Work request: Scan the records that follow, and whenever a line has the word "needed", copy it.

Records supplied section start

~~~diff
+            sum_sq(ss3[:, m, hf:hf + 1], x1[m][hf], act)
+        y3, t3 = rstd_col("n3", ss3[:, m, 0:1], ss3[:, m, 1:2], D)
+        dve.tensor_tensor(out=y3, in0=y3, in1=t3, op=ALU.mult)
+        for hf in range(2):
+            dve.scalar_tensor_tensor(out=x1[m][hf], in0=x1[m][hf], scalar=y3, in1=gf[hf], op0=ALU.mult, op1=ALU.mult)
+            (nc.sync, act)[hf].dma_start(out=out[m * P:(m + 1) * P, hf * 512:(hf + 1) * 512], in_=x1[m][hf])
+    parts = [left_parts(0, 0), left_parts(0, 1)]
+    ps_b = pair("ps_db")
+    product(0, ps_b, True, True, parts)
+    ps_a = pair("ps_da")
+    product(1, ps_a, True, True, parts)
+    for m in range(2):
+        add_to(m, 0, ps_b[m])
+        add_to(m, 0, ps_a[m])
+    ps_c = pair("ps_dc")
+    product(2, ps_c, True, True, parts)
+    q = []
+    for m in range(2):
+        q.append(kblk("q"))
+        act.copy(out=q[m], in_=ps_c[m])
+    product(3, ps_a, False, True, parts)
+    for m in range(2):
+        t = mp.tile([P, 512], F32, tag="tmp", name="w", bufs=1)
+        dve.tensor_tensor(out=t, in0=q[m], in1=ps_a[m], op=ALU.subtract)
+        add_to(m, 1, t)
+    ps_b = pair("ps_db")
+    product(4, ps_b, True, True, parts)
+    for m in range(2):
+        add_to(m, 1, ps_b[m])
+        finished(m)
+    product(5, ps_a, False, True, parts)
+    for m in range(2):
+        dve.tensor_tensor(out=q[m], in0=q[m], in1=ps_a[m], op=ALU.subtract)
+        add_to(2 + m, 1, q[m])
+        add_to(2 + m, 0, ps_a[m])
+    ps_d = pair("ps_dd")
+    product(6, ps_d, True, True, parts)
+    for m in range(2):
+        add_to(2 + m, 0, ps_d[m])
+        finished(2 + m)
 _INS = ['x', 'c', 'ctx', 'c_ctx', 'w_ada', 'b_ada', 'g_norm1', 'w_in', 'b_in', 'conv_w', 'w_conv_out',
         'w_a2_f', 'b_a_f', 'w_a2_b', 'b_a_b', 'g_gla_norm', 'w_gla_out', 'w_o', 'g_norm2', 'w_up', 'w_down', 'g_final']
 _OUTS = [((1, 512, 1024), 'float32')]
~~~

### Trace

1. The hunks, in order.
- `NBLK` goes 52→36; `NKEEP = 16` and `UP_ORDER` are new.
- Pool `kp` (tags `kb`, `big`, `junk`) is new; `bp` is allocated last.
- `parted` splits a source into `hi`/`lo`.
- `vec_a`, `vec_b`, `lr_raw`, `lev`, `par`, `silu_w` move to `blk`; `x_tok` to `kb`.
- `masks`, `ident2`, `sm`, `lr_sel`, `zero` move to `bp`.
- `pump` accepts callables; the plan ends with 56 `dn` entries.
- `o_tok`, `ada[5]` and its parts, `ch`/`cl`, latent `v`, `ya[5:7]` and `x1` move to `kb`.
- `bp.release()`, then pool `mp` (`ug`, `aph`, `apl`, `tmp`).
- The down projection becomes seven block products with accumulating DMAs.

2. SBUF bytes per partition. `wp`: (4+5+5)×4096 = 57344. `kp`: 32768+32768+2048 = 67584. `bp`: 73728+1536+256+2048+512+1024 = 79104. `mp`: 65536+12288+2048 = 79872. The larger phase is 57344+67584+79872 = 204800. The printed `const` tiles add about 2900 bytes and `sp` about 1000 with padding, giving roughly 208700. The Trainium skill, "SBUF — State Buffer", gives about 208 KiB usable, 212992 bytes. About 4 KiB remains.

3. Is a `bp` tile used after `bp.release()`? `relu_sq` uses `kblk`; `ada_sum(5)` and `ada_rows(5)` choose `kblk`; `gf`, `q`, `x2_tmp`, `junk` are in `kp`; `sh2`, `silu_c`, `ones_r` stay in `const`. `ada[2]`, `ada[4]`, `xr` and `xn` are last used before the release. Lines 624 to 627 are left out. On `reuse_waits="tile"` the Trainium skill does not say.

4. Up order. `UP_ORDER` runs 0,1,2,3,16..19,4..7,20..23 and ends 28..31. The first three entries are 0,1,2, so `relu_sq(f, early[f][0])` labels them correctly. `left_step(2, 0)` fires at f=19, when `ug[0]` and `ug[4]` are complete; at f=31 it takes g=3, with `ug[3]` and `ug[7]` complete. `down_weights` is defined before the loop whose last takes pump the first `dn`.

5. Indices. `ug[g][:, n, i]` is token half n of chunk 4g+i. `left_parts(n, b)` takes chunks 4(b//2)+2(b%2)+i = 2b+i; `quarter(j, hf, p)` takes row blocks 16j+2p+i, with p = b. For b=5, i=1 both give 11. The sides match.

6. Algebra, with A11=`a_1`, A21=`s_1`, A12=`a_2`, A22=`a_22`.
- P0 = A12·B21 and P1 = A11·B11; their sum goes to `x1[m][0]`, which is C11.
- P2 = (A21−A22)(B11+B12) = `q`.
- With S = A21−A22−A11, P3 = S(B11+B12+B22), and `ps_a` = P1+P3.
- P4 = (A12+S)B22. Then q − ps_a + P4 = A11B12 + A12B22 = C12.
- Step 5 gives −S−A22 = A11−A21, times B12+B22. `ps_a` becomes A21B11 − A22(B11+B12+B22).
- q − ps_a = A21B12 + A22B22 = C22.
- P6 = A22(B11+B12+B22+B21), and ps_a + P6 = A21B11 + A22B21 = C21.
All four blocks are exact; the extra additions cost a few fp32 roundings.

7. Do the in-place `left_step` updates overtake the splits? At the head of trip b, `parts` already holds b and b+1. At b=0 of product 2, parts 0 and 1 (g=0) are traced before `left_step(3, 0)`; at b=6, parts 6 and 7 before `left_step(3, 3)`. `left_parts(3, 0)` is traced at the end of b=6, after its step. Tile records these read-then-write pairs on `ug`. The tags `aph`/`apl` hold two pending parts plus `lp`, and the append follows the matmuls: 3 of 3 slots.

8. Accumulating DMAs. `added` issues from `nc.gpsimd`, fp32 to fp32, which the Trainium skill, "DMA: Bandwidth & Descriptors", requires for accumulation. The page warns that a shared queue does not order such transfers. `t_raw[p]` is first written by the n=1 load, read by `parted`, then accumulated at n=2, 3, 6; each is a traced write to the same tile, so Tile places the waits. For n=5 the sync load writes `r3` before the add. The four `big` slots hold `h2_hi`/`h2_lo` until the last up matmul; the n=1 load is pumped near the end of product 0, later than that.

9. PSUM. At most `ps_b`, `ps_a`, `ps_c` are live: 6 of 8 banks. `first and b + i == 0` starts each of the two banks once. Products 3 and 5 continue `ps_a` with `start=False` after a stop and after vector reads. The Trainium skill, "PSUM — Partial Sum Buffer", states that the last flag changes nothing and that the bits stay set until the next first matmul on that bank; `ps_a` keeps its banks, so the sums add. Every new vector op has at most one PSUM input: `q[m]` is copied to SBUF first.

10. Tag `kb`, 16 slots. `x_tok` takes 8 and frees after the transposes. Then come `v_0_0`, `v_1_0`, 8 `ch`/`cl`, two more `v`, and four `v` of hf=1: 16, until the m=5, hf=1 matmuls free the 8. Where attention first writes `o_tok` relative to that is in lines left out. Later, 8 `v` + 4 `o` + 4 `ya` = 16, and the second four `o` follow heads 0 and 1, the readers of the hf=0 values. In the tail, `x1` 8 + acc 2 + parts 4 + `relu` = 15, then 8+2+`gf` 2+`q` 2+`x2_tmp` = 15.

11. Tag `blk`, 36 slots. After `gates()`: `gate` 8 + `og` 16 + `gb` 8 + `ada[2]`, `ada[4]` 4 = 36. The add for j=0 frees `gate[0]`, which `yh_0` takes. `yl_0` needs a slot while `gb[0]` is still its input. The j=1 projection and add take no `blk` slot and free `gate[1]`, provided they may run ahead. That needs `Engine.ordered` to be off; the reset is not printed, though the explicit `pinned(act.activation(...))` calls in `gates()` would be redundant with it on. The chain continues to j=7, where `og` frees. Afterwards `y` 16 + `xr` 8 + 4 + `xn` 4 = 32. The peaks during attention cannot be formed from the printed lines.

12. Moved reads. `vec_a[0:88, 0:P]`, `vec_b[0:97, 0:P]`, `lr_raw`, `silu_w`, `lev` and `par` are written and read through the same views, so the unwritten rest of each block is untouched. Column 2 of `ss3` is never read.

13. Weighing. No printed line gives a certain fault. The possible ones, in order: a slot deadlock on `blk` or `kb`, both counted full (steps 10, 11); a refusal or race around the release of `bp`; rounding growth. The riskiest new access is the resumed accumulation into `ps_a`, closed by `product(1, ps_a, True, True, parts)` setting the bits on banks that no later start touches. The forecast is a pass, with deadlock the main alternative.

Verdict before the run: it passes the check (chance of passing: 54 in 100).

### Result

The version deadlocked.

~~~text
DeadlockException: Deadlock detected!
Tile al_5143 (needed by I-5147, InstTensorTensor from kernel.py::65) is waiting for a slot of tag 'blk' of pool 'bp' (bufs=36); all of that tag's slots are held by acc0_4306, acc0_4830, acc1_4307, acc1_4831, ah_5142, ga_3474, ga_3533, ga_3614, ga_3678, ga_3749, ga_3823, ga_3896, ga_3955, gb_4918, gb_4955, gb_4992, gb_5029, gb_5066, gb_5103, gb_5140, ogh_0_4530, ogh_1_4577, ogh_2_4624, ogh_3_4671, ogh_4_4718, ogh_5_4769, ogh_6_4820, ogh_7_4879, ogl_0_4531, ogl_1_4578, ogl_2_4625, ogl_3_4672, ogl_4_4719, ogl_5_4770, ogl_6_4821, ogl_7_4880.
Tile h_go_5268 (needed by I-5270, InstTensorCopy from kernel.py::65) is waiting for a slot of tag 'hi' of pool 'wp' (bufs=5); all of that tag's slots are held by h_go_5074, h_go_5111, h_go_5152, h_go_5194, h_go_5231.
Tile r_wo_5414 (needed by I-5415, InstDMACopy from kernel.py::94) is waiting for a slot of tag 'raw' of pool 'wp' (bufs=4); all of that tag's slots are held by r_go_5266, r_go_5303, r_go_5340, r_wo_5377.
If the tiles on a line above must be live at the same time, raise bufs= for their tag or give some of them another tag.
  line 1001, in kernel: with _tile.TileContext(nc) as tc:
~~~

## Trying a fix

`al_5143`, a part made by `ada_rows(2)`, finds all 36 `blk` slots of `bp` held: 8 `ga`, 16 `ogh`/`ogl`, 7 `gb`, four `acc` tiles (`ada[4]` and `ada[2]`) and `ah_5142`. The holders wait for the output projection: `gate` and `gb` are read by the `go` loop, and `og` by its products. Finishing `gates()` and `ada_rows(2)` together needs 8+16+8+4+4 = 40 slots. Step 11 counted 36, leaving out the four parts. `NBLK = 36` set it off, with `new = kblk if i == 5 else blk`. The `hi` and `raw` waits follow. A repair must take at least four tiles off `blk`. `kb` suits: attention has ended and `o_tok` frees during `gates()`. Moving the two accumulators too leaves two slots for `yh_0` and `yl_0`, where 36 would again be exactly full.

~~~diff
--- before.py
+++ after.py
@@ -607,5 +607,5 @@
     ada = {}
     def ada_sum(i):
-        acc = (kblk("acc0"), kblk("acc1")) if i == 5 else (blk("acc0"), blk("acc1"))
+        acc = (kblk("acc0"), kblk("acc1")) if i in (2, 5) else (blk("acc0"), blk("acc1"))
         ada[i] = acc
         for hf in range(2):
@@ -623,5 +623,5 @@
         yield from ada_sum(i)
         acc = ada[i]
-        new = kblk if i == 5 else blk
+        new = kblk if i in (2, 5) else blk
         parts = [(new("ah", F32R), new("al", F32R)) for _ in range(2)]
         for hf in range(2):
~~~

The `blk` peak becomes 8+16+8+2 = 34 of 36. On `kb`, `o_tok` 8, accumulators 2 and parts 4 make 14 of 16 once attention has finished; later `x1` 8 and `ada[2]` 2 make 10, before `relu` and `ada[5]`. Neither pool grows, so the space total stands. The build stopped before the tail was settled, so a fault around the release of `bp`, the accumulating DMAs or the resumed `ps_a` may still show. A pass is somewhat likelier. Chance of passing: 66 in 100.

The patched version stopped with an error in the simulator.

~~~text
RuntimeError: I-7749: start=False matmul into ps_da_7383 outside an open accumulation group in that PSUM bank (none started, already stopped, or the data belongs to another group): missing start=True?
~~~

Records supplied section end

Result for this exercise:
Tile al_5143 (needed by I-5147, InstTensorTensor from kernel.py::65) is waiting for a slot of tag 'blk' of pool 'bp' (bufs=36); all of that tag's slots are held by acc0_4306, acc0_4830, acc1_4307, acc1_4831, ah_5142, ga_3474, ga_3533, ga_3614, ga_3678, ga_3749, ga_3823, ga_3896, ga_3955, gb_4918, gb_4955, gb_4992, gb_5029, gb_5066, gb_5103, gb_5140, ogh_0_4530, ogh_1_4577, ogh_2_4624, ogh_3_4671, ogh_4_4718, ogh_5_4769, ogh_6_4820, ogh_7_4879, ogl_0_4531, ogl_1_4578, ogl_2_4625, ogl_3_4672, ogl_4_4719, ogl_5_4770, ogl_6_4821, ogl_7_4880.
Tile h_go_5268 (needed by I-5270, InstTensorCopy from kernel.py::65) is waiting for a slot of tag 'hi' of pool 'wp' (bufs=5); all of that tag's slots are held by h_go_5074, h_go_5111, h_go_5152, h_go_5194, h_go_5231.
Tile r_wo_5414 (needed by I-5415, InstDMACopy from kernel.py::94) is waiting for a slot of tag 'raw' of pool 'wp' (bufs=4); all of that tag's slots are held by r_go_5266, r_go_5303, r_go_5340, r_wo_5377.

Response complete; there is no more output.